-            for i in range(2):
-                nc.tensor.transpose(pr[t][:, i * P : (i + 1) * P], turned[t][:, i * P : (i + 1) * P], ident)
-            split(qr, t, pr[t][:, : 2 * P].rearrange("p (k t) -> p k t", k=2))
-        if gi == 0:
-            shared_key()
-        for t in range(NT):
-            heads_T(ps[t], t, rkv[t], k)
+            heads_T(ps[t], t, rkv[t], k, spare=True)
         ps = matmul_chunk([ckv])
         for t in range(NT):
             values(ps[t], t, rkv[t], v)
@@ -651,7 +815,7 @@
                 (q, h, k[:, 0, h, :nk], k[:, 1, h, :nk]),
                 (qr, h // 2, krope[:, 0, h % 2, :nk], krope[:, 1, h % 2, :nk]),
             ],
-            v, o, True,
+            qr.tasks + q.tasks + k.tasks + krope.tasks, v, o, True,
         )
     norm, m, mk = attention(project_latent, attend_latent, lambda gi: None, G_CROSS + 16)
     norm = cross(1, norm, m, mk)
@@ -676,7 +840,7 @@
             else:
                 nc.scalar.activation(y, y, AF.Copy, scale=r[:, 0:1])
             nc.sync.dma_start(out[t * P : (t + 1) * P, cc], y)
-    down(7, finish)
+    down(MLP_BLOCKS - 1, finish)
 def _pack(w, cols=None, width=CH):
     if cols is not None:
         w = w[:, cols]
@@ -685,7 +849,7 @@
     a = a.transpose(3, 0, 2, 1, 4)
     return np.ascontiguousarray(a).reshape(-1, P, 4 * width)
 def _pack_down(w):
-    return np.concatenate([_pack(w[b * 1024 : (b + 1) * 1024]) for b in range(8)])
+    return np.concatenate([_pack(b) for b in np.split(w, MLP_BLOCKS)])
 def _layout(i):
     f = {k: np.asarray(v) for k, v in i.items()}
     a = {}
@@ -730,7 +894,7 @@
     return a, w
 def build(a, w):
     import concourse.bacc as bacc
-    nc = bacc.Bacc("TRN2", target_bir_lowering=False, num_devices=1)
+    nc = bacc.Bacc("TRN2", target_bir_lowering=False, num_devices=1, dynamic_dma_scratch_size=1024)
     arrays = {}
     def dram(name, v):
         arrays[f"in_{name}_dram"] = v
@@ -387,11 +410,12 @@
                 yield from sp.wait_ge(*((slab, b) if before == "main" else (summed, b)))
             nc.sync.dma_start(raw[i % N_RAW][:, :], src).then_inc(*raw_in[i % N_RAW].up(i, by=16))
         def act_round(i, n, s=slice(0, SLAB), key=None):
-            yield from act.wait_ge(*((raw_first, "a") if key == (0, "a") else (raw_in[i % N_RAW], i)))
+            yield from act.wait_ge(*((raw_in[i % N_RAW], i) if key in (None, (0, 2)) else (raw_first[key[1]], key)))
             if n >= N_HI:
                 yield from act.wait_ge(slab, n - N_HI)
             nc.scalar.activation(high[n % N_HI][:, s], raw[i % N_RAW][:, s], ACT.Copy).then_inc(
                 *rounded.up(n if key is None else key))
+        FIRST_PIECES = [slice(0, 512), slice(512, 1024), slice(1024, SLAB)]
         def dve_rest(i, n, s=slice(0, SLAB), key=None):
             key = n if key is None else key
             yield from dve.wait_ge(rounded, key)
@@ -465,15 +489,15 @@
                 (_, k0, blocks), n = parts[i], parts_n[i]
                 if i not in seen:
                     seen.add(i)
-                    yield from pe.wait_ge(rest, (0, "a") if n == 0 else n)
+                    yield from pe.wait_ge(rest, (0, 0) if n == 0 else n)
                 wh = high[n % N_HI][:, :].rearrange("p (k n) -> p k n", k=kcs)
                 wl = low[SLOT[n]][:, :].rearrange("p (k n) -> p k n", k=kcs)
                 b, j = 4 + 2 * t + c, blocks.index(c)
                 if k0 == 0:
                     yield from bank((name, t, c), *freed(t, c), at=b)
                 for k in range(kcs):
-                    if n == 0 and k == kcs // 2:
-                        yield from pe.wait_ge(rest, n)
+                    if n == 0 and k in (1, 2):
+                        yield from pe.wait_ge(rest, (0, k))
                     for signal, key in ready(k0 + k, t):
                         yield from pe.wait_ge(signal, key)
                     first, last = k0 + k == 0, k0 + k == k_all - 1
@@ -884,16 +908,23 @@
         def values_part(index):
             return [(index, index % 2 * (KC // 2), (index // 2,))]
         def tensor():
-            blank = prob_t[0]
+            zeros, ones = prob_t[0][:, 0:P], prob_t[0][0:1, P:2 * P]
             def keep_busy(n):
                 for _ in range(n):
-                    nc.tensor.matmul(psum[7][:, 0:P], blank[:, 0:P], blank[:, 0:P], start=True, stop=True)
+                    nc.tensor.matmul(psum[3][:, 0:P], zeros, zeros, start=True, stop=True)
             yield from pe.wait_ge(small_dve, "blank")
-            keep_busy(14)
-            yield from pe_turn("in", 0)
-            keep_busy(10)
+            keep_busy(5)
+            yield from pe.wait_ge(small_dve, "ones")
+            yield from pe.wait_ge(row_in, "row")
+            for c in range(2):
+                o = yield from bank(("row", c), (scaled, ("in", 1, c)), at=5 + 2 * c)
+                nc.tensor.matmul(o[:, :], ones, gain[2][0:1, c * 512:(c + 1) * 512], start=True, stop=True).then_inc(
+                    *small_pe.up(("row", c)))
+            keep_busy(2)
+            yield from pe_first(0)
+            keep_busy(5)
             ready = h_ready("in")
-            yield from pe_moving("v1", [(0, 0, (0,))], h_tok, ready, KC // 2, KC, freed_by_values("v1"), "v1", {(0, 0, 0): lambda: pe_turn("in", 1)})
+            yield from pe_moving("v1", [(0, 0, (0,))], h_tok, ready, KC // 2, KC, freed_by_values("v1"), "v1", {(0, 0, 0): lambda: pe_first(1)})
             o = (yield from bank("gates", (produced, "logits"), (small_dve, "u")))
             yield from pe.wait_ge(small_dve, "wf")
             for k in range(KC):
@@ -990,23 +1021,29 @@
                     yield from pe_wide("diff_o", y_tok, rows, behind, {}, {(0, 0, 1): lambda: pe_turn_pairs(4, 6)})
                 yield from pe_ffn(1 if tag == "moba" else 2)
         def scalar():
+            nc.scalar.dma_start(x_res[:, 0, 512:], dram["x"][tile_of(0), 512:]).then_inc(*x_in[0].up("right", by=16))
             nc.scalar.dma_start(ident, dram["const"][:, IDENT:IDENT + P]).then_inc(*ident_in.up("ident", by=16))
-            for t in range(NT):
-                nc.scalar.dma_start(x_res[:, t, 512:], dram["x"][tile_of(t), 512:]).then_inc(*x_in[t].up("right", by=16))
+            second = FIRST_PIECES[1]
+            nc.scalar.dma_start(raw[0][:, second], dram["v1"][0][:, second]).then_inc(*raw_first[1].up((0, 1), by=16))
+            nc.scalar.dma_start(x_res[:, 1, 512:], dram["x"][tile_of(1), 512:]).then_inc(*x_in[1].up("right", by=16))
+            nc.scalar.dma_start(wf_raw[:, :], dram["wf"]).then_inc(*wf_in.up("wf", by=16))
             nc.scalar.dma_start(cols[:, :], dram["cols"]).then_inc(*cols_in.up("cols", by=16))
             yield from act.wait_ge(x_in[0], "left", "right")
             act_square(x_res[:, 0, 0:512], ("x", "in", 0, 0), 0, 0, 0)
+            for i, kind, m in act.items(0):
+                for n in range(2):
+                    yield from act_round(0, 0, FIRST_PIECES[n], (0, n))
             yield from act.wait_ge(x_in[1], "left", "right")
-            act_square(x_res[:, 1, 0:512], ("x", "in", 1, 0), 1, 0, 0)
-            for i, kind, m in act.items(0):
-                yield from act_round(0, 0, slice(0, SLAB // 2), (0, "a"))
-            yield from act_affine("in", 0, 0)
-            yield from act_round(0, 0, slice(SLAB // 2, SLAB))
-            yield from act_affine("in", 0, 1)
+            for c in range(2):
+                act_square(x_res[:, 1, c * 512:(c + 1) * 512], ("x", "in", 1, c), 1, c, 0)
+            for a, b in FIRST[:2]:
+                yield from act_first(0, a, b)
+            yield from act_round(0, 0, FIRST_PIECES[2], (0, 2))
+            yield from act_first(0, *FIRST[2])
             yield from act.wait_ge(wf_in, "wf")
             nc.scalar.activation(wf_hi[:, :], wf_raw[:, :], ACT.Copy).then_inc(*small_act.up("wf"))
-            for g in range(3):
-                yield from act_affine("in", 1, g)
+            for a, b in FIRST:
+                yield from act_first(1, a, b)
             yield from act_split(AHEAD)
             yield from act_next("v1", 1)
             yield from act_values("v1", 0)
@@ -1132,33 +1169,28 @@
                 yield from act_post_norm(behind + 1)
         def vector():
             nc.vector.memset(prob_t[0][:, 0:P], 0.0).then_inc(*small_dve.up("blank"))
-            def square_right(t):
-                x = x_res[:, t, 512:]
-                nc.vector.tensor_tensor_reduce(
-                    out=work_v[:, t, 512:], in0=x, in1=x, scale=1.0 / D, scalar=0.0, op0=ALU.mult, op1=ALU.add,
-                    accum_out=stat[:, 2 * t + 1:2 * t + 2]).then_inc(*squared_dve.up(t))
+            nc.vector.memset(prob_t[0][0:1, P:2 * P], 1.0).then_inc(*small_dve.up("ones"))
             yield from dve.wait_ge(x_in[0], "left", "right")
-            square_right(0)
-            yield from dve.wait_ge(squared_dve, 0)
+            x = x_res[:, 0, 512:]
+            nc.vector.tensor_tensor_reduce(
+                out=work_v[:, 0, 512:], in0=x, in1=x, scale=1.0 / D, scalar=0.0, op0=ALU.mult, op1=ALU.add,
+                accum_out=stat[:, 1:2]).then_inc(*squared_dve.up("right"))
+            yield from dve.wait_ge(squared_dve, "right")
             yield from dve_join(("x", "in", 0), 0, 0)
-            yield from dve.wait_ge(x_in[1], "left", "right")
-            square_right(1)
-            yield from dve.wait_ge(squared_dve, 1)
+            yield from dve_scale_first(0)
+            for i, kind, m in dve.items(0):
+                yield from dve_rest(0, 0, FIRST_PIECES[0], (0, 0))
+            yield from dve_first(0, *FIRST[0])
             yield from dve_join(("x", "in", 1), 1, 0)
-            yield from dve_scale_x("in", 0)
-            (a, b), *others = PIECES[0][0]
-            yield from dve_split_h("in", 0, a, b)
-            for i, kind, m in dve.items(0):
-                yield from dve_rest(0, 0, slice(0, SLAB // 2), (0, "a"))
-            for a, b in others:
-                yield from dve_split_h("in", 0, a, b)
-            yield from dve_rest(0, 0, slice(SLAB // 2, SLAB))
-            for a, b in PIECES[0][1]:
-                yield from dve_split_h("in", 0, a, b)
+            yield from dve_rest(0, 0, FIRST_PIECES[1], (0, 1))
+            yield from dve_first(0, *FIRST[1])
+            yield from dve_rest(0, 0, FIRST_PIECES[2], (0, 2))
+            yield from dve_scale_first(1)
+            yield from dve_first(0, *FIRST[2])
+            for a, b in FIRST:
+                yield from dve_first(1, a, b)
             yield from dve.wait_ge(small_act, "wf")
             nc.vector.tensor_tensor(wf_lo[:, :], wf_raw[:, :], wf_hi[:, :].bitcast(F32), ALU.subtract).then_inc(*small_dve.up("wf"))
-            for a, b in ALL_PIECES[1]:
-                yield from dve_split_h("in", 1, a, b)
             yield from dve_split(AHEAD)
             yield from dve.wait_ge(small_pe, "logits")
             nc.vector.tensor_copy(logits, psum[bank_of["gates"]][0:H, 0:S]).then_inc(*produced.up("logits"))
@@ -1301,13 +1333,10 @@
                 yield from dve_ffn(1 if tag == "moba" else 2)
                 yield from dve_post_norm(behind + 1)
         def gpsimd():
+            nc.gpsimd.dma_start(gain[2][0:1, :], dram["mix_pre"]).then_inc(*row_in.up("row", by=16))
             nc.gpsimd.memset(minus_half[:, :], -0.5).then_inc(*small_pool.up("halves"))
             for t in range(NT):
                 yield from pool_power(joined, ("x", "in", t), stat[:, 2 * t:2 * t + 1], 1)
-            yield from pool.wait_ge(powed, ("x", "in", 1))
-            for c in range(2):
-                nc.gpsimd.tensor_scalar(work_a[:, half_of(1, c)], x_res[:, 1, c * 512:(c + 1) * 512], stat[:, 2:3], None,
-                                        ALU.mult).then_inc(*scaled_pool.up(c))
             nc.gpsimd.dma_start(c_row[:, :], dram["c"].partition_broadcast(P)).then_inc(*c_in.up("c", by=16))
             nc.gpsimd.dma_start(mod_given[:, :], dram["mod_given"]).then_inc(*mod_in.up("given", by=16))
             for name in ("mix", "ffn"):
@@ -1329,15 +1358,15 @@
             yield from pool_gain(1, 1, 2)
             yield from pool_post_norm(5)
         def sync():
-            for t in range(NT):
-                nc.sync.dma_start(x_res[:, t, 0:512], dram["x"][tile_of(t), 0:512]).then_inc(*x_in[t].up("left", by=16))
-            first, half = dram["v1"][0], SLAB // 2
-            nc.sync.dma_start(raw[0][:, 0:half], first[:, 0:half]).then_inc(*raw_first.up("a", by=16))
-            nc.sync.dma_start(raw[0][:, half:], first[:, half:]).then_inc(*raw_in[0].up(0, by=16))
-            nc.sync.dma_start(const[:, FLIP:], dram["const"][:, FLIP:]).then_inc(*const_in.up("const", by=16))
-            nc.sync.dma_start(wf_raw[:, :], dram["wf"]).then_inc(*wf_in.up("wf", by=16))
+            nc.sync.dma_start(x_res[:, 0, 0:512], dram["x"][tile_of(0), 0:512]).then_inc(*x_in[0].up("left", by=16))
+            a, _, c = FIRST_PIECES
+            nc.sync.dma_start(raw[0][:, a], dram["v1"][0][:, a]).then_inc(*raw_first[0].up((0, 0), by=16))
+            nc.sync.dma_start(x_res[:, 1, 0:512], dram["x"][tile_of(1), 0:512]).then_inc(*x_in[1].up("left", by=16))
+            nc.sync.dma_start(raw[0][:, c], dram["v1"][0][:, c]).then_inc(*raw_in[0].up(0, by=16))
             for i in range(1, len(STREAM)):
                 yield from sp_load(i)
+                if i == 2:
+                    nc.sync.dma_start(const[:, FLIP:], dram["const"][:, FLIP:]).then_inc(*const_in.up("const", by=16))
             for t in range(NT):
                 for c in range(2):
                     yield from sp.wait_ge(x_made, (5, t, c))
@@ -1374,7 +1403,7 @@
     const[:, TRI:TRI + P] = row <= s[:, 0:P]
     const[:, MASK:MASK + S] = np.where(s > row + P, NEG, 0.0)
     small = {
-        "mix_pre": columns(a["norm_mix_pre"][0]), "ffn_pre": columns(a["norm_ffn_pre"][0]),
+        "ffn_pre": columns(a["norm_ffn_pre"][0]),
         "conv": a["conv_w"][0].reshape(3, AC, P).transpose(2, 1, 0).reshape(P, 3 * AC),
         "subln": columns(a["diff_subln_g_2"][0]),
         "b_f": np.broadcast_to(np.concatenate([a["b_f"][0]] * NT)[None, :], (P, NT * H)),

========================================

(Action item): Gather, from the listing above, every line carrying the word "produced".

(Completed exercise):
             o = (yield from bank("gates", (produced, "logits"), (small_dve, "u")))
             nc.vector.tensor_copy(logits, psum[bank_of["gates"]][0:H, 0:S]).then_inc(*produced.up("logits"))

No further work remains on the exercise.